● **SOURCE DATA**:
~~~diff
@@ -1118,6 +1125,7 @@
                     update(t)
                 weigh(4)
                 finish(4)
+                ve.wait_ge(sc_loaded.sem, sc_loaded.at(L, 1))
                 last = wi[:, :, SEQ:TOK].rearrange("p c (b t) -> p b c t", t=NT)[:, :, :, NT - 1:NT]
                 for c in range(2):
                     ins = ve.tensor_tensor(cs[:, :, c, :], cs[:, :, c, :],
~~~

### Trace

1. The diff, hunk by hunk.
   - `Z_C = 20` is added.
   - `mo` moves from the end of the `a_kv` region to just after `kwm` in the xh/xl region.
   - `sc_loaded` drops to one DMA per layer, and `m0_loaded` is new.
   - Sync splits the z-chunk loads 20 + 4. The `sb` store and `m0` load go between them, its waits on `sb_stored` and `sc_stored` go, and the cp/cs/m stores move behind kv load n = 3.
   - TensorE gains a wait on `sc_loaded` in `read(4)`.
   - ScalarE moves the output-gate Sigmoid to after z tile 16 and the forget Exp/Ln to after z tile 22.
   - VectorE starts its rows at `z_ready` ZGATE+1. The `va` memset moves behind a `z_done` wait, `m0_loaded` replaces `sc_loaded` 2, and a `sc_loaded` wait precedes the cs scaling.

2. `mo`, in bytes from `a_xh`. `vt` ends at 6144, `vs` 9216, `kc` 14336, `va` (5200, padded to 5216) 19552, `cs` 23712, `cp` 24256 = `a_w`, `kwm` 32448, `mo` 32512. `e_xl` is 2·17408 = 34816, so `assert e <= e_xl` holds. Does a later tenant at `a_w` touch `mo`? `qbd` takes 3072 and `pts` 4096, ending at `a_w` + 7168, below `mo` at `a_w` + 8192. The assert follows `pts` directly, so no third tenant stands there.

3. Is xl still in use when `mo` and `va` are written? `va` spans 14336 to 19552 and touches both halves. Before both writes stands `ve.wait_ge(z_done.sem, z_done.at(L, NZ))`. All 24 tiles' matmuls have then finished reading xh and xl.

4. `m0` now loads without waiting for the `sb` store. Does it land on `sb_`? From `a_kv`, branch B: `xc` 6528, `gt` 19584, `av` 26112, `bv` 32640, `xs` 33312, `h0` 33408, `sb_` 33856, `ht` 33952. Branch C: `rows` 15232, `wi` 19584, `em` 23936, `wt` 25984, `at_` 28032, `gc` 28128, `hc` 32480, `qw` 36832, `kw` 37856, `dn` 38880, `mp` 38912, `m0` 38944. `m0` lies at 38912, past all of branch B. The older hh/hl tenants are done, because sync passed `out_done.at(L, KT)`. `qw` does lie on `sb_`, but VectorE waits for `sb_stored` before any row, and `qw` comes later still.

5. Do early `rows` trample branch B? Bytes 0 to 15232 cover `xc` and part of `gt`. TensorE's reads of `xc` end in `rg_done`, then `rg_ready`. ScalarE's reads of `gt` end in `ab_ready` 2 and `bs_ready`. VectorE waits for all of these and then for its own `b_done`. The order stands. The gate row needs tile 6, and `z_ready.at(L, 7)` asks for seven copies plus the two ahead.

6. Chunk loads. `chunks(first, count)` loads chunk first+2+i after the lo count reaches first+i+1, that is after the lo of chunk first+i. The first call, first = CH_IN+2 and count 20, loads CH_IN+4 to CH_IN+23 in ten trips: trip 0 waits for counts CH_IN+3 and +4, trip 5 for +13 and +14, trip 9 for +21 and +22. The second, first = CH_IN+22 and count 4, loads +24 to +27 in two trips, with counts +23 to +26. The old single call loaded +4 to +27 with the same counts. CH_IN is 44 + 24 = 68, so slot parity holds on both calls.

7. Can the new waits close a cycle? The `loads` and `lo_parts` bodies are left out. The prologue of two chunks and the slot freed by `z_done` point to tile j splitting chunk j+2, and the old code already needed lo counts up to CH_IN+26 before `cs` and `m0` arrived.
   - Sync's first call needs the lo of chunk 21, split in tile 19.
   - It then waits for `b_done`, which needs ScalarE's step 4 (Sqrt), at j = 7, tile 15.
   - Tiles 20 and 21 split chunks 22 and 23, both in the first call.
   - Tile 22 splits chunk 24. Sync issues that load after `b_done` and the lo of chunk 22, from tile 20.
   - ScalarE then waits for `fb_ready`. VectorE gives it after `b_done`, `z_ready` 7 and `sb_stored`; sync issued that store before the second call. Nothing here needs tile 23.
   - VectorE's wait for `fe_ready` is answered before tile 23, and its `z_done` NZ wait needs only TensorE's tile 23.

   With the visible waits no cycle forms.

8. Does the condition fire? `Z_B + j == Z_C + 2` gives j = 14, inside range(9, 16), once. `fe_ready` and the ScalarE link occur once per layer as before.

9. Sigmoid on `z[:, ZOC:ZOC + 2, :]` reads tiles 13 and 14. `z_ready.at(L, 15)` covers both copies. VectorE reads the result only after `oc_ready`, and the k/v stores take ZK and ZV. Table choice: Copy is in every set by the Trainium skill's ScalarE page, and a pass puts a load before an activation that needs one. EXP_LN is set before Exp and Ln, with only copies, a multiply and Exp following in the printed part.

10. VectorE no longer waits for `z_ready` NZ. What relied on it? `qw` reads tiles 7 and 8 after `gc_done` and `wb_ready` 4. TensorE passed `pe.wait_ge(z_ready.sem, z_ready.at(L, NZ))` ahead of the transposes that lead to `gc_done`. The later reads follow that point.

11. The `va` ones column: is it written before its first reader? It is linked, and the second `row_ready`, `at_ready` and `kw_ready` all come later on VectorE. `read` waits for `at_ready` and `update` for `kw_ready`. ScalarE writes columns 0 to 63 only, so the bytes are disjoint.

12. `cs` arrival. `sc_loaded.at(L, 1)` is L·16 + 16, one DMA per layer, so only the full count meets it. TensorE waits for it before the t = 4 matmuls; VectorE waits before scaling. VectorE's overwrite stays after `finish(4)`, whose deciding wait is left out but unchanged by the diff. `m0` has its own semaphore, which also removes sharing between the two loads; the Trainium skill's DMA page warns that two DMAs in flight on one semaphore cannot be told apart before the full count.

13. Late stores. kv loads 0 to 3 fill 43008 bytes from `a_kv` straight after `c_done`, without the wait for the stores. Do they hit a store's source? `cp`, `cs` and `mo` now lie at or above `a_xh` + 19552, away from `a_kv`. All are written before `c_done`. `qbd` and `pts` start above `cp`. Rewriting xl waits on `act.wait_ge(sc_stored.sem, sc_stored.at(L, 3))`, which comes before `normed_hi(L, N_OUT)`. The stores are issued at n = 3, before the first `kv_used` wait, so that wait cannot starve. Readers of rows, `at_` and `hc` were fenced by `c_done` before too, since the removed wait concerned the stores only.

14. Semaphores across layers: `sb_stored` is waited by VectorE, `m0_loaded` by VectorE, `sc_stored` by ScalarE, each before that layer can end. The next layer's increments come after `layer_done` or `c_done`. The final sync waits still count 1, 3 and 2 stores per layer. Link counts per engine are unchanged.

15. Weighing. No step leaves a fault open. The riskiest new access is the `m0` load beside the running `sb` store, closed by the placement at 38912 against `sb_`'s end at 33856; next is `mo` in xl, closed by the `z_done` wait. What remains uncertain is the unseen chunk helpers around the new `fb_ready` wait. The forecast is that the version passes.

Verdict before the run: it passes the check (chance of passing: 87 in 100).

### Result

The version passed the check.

● **WORK REQUEST**: After locating the line with "5. Do early" above, return that line and every later line through the one with "7. Can the new", word for word and with nothing else.

● **OUTPUT**:
5. Do early `rows` trample branch B? Bytes 0 to 15232 cover `xc` and part of `gt`. TensorE's reads of `xc` end in `rg_done`, then `rg_ready`. ScalarE's reads of `gt` end in `ab_ready` 2 and `bs_ready`. VectorE waits for all of these and then for its own `b_done`. The order stands. The gate row needs tile 6, and `z_ready.at(L, 7)` asks for seven copies plus the two ahead.

6. Chunk loads. `chunks(first, count)` loads chunk first+2+i after the lo count reaches first+i+1, that is after the lo of chunk first+i. The first call, first = CH_IN+2 and count 20, loads CH_IN+4 to CH_IN+23 in ten trips: trip 0 waits for counts CH_IN+3 and +4, trip 5 for +13 and +14, trip 9 for +21 and +22. The second, first = CH_IN+22 and count 4, loads +24 to +27 in two trips, with counts +23 to +26. The old single call loaded +4 to +27 with the same counts. CH_IN is 44 + 24 = 68, so slot parity holds on both calls.

7. Can the new waits close a cycle? The `loads` and `lo_parts` bodies are left out. The prologue of two chunks and the slot freed by `z_done` point to tile j splitting chunk j+2, and the old code already needed lo counts up to CH_IN+26 before `cs` and `m0` arrived.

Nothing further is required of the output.